## Your goal
Of all the lines in the entries below, give again exactly those starting at the line containing "transposes (banks 0" and ending at the line containing "4. Do SBUF regions", both ends included, and no others.

** Input data follows **

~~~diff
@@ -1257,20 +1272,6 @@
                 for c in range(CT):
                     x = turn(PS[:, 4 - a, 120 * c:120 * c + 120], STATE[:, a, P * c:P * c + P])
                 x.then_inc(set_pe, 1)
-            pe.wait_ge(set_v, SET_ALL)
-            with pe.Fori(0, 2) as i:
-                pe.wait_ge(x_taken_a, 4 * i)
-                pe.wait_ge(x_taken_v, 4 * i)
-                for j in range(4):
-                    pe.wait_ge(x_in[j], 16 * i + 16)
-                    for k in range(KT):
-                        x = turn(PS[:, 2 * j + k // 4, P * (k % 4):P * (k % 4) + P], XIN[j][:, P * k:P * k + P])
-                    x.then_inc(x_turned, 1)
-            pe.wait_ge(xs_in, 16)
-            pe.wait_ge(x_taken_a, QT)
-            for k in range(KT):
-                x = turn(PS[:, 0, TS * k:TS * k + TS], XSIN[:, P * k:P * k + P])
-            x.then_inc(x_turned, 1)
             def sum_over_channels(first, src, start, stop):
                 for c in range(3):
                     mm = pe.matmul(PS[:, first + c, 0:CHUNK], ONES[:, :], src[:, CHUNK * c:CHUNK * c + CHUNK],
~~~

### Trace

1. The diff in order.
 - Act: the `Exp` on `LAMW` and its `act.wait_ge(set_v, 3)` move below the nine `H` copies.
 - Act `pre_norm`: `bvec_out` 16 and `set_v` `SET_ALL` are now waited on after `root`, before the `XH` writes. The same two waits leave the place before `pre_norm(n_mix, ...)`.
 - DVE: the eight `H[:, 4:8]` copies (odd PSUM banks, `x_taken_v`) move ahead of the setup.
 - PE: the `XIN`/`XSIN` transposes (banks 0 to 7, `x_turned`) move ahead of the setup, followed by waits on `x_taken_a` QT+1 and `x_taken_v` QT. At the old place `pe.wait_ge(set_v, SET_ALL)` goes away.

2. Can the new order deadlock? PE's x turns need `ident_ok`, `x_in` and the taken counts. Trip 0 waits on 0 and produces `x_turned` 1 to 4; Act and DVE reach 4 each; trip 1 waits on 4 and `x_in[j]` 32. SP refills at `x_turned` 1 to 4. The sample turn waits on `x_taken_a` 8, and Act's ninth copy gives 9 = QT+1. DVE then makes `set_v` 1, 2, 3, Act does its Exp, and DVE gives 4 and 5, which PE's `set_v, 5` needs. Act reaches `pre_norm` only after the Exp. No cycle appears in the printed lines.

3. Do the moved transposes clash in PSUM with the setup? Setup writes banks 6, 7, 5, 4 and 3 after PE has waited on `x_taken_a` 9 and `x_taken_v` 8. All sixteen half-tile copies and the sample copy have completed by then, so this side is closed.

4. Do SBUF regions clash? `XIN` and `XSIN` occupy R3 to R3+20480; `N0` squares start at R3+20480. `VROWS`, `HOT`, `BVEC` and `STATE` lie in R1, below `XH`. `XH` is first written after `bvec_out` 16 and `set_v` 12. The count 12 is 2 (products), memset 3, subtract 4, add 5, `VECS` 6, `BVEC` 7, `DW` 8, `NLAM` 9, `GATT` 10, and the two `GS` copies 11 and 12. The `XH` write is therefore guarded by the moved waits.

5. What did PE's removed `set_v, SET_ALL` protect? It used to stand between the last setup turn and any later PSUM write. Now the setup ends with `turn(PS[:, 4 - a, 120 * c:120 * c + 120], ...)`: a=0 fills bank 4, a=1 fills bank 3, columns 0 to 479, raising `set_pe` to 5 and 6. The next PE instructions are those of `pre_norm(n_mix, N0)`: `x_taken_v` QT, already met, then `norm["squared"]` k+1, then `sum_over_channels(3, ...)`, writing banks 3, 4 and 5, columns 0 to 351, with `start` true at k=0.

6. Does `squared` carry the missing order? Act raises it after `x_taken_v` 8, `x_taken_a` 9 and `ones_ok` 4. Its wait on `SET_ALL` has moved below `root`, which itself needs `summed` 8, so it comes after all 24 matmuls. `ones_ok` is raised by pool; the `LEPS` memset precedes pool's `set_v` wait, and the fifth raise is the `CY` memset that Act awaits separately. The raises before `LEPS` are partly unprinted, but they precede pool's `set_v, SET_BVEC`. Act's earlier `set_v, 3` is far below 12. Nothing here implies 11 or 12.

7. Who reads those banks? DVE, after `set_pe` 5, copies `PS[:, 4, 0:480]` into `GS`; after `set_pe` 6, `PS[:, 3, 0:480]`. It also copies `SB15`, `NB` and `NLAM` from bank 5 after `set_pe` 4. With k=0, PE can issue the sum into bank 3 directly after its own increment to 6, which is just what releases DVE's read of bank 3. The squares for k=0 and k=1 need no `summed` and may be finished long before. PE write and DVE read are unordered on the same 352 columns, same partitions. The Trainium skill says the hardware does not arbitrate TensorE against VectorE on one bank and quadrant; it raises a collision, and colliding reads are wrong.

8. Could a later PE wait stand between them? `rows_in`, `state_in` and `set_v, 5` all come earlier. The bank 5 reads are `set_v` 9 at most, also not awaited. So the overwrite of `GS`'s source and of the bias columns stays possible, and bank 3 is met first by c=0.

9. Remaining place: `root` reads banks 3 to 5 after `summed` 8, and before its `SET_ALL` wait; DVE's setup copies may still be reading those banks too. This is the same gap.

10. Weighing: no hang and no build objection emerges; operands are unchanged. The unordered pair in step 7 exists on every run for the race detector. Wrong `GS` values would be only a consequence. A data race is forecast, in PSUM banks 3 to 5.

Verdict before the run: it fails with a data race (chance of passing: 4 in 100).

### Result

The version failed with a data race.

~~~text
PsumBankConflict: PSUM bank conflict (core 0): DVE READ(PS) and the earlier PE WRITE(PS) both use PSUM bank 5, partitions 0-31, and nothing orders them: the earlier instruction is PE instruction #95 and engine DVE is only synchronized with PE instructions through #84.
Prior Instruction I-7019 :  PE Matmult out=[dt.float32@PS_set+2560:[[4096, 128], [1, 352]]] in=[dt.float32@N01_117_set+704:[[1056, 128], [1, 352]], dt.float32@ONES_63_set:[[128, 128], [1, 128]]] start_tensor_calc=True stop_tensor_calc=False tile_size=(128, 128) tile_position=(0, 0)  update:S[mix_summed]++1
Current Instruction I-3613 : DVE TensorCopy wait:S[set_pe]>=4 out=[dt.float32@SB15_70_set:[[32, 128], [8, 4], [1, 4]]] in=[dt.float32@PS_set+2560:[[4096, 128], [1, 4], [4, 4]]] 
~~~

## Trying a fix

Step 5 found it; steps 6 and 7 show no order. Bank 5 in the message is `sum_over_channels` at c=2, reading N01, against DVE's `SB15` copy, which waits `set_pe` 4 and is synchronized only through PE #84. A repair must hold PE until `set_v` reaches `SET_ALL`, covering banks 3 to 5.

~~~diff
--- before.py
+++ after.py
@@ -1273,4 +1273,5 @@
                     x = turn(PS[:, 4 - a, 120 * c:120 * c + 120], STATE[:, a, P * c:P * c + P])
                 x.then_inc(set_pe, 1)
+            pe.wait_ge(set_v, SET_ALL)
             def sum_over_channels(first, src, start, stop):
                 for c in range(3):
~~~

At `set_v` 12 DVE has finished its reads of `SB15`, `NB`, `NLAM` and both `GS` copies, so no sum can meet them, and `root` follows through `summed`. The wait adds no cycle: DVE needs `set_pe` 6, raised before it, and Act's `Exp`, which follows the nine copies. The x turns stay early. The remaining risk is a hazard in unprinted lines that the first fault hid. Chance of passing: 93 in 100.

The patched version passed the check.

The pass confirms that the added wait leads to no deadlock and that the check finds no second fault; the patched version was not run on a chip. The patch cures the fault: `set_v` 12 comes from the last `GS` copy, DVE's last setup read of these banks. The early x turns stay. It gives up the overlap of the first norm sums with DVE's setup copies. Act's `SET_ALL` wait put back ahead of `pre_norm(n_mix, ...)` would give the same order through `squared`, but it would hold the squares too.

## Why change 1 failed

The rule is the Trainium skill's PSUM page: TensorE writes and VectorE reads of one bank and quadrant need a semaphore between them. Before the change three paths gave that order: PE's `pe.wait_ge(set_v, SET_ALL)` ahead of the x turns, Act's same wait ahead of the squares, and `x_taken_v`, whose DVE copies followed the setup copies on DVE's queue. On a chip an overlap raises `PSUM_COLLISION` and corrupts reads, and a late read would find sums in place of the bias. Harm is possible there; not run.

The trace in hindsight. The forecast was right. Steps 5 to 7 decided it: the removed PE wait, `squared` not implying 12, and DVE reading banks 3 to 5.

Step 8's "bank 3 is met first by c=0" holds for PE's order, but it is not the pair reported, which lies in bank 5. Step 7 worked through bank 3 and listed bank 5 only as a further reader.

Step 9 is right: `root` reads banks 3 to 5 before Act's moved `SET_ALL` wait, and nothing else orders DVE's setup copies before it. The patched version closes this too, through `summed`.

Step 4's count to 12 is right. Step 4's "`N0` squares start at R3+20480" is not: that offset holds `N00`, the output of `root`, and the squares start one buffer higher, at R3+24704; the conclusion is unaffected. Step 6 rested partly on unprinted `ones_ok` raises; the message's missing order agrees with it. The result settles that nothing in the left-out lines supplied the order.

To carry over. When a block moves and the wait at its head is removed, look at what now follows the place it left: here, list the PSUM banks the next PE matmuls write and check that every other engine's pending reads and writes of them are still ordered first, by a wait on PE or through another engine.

** End of Input data **
** Input data follows **

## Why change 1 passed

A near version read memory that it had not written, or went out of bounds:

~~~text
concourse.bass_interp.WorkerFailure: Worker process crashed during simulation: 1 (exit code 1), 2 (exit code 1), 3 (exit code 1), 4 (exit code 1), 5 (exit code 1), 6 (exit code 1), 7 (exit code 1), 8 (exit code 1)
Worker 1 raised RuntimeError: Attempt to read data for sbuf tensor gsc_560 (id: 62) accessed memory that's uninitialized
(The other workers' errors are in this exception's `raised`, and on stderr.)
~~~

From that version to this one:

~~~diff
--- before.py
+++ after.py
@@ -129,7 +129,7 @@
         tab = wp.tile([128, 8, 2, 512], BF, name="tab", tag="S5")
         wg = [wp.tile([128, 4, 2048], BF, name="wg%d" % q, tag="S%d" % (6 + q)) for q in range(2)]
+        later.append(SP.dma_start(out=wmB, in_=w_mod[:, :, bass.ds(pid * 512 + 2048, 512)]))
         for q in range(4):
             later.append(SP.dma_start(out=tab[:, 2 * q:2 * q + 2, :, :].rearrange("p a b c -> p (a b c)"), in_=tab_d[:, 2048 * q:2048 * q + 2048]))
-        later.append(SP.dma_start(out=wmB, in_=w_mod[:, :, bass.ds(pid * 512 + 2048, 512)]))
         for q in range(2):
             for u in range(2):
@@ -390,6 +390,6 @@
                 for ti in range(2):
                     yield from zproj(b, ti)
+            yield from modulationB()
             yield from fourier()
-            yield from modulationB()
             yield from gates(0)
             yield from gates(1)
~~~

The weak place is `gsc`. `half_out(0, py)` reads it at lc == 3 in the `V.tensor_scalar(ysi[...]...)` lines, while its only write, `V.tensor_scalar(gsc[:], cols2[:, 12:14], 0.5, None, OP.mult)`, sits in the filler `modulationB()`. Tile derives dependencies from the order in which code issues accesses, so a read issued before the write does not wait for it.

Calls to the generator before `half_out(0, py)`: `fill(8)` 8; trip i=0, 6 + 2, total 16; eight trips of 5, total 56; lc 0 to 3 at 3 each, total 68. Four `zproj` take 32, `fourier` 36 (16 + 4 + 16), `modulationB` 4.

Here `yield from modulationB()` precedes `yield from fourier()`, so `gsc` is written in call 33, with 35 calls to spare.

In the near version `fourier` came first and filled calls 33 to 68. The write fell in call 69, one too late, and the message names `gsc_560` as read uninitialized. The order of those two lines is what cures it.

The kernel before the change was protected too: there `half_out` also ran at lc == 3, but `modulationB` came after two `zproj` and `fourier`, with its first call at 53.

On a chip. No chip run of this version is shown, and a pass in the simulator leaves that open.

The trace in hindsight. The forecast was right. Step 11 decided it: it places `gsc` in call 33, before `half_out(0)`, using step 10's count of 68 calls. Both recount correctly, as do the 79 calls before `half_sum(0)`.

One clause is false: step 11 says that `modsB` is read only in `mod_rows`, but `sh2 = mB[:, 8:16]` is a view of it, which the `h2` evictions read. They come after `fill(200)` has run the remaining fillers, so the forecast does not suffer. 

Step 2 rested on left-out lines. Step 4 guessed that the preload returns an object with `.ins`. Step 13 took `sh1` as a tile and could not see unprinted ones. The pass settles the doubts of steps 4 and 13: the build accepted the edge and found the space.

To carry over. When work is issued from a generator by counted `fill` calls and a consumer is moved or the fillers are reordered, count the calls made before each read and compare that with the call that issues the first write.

** End of Input data **

## Answer to this exercise
 - PE: the `XIN`/`XSIN` transposes (banks 0 to 7, `x_turned`) move ahead of the setup, followed by waits on `x_taken_a` QT+1 and `x_taken_v` QT. At the old place `pe.wait_ge(set_v, SET_ALL)` goes away.

2. Can the new order deadlock? PE's x turns need `ident_ok`, `x_in` and the taken counts. Trip 0 waits on 0 and produces `x_turned` 1 to 4; Act and DVE reach 4 each; trip 1 waits on 4 and `x_in[j]` 32. SP refills at `x_turned` 1 to 4. The sample turn waits on `x_taken_a` 8, and Act's ninth copy gives 9 = QT+1. DVE then makes `set_v` 1, 2, 3, Act does its Exp, and DVE gives 4 and 5, which PE's `set_v, 5` needs. Act reaches `pre_norm` only after the Exp. No cycle appears in the printed lines.

3. Do the moved transposes clash in PSUM with the setup? Setup writes banks 6, 7, 5, 4 and 3 after PE has waited on `x_taken_a` 9 and `x_taken_v` 8. All sixteen half-tile copies and the sample copy have completed by then, so this side is closed.

4. Do SBUF regions clash? `XIN` and `XSIN` occupy R3 to R3+20480; `N0` squares start at R3+20480. `VROWS`, `HOT`, `BVEC` and `STATE` lie in R1, below `XH`. `XH` is first written after `bvec_out` 16 and `set_v` 12. The count 12 is 2 (products), memset 3, subtract 4, add 5, `VECS` 6, `BVEC` 7, `DW` 8, `NLAM` 9, `GATT` 10, and the two `GS` copies 11 and 12. The `XH` write is therefore guarded by the moved waits.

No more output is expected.